> [Work instructions]
There is material below. Print exactly the lines starting at the line with "1. The diff by hunk." and ending at the line with "2. Sizes. N=264, W4=1056.", ends included, and no others.

> [Exercise data]

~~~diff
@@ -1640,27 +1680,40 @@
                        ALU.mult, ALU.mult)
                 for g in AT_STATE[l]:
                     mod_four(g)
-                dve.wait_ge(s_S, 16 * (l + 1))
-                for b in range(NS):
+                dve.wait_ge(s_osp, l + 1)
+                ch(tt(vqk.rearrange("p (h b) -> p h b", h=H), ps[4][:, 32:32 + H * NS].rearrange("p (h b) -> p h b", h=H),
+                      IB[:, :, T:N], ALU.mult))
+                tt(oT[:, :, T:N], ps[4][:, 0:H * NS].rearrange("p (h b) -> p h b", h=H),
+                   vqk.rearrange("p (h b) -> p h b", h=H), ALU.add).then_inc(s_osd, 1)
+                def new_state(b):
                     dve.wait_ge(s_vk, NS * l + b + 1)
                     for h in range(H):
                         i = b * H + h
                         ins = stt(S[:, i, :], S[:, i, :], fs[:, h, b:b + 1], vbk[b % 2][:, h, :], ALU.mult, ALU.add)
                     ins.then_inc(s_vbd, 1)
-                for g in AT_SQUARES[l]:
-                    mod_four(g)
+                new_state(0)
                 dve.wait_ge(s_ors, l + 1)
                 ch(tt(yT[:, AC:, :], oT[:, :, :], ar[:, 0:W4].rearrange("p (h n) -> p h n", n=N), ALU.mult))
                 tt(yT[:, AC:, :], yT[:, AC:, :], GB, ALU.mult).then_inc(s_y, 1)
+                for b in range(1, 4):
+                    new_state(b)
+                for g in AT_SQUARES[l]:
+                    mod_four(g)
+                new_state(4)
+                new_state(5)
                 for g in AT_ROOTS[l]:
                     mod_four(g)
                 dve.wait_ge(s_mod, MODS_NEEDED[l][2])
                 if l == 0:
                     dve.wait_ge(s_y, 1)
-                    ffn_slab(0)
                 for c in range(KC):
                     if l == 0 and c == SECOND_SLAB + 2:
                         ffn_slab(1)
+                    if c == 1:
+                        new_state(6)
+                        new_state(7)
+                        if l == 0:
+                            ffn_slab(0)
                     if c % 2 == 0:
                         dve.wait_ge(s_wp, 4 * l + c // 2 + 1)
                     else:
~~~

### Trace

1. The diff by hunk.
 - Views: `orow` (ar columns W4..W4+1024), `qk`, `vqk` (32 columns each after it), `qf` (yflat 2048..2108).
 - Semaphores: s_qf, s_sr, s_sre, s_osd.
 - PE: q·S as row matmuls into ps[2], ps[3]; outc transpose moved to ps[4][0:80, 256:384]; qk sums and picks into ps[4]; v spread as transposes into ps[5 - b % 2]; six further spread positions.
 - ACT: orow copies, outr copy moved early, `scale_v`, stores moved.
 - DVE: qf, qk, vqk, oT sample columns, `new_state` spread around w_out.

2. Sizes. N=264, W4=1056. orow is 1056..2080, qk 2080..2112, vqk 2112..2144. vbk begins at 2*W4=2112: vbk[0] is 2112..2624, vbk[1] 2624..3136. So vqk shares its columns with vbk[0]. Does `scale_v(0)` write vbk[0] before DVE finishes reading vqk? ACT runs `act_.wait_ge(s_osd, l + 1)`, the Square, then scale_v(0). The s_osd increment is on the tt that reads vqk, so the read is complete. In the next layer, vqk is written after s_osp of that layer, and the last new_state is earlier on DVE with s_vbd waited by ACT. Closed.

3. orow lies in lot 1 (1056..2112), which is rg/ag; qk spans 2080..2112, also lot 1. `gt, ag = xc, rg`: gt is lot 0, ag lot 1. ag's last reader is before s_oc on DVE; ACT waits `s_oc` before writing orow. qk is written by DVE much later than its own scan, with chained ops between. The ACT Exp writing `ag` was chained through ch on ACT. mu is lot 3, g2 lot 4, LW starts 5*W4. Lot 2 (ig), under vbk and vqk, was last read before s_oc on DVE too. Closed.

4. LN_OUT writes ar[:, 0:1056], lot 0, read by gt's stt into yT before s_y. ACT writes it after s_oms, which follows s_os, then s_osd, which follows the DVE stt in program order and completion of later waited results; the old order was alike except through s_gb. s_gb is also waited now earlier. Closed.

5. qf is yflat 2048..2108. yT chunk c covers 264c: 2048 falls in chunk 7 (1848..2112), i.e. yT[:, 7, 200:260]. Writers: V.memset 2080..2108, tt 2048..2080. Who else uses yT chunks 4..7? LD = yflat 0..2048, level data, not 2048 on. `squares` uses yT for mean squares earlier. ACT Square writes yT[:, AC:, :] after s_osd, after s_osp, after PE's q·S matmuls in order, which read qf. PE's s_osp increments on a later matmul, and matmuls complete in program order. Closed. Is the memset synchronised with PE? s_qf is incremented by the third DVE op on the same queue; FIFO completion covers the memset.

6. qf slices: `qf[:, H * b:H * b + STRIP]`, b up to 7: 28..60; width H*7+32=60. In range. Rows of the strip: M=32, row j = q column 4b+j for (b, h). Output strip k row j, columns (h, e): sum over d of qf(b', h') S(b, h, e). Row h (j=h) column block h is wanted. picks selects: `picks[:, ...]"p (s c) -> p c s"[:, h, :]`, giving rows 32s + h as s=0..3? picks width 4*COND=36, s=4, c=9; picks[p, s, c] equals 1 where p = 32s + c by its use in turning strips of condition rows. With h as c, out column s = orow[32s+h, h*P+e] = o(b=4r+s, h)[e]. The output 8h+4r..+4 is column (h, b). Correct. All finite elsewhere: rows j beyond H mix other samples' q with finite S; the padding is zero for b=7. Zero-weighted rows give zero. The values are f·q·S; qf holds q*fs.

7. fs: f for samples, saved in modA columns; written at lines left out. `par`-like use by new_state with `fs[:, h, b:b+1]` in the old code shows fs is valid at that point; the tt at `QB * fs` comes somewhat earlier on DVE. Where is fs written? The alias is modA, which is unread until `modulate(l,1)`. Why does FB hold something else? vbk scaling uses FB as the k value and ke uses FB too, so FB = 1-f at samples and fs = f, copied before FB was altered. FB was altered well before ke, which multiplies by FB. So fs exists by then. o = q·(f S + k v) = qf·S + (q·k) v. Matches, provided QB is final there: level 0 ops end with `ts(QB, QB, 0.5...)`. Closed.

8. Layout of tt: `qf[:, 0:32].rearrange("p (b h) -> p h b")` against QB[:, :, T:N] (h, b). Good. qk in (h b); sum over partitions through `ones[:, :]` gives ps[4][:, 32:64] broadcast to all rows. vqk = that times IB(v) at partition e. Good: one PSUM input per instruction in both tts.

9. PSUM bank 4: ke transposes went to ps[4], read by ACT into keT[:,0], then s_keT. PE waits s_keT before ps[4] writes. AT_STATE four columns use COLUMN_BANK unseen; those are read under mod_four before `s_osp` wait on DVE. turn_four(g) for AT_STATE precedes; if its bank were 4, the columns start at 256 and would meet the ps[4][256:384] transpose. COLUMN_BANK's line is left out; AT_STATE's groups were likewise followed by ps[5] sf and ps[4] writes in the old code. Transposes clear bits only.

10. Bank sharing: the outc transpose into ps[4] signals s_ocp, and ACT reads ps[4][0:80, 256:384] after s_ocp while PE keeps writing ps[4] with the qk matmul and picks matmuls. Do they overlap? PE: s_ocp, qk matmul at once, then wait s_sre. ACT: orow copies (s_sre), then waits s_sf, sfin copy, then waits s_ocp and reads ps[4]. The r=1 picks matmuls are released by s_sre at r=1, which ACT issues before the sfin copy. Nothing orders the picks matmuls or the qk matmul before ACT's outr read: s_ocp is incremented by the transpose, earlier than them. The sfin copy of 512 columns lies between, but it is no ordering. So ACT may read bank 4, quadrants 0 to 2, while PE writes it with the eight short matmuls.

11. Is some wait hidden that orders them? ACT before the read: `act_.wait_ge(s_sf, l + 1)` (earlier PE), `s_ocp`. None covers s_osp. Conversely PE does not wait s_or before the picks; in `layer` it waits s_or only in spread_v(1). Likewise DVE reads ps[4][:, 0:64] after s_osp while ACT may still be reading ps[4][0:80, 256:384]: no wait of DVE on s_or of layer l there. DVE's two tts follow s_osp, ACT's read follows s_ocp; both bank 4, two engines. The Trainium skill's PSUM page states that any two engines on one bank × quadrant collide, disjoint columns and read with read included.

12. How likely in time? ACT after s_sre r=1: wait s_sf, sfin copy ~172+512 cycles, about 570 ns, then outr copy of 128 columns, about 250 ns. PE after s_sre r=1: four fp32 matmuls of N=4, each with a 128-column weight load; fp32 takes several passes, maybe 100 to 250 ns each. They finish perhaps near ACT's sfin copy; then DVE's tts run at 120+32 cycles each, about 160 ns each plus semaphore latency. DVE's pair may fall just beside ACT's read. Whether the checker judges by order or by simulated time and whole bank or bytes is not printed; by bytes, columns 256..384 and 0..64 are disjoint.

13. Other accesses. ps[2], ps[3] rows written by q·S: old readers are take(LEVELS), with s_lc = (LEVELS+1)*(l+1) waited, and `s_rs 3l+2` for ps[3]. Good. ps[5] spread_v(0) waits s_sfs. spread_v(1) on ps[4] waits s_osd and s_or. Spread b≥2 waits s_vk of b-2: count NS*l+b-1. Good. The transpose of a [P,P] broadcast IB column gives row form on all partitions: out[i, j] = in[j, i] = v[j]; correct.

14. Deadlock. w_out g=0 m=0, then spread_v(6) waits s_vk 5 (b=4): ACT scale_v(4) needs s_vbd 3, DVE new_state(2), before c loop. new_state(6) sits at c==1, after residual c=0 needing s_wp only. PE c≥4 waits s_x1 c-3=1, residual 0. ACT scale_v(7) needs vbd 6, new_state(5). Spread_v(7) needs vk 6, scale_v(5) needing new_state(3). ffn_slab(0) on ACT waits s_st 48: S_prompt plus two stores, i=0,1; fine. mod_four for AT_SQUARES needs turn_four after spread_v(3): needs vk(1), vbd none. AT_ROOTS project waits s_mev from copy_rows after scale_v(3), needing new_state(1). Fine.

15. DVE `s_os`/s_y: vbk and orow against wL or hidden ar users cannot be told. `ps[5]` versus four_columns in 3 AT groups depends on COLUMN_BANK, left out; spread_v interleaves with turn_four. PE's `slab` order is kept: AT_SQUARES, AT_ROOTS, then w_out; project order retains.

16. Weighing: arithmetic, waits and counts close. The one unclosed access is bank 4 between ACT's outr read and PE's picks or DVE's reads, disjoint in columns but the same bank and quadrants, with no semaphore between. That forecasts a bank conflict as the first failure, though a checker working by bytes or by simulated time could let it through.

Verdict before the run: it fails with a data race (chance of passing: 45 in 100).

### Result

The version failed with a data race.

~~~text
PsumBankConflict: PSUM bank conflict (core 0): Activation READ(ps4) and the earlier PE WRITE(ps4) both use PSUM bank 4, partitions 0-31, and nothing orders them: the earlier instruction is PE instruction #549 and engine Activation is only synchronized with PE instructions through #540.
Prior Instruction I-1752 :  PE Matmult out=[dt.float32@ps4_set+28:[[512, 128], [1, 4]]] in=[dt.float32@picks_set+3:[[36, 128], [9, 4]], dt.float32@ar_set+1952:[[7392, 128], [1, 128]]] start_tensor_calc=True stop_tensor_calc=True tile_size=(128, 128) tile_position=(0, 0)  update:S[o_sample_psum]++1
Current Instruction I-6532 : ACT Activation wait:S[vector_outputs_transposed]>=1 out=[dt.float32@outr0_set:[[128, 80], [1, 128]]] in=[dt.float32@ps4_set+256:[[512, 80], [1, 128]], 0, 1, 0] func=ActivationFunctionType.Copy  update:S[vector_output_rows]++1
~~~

> [Answer for this exercise]
1. The diff by hunk.
 - Views: `orow` (ar columns W4..W4+1024), `qk`, `vqk` (32 columns each after it), `qf` (yflat 2048..2108).
 - Semaphores: s_qf, s_sr, s_sre, s_osd.
 - PE: q·S as row matmuls into ps[2], ps[3]; outc transpose moved to ps[4][0:80, 256:384]; qk sums and picks into ps[4]; v spread as transposes into ps[5 - b % 2]; six further spread positions.
 - ACT: orow copies, outr copy moved early, `scale_v`, stores moved.
 - DVE: qf, qk, vqk, oT sample columns, `new_state` spread around w_out.

2. Sizes. N=264, W4=1056. orow is 1056..2080, qk 2080..2112, vqk 2112..2144. vbk begins at 2*W4=2112: vbk[0] is 2112..2624, vbk[1] 2624..3136. So vqk shares its columns with vbk[0]. Does `scale_v(0)` write vbk[0] before DVE finishes reading vqk? ACT runs `act_.wait_ge(s_osd, l + 1)`, the Square, then scale_v(0). The s_osd increment is on the tt that reads vqk, so the read is complete. In the next layer, vqk is written after s_osp of that layer, and the last new_state is earlier on DVE with s_vbd waited by ACT. Closed.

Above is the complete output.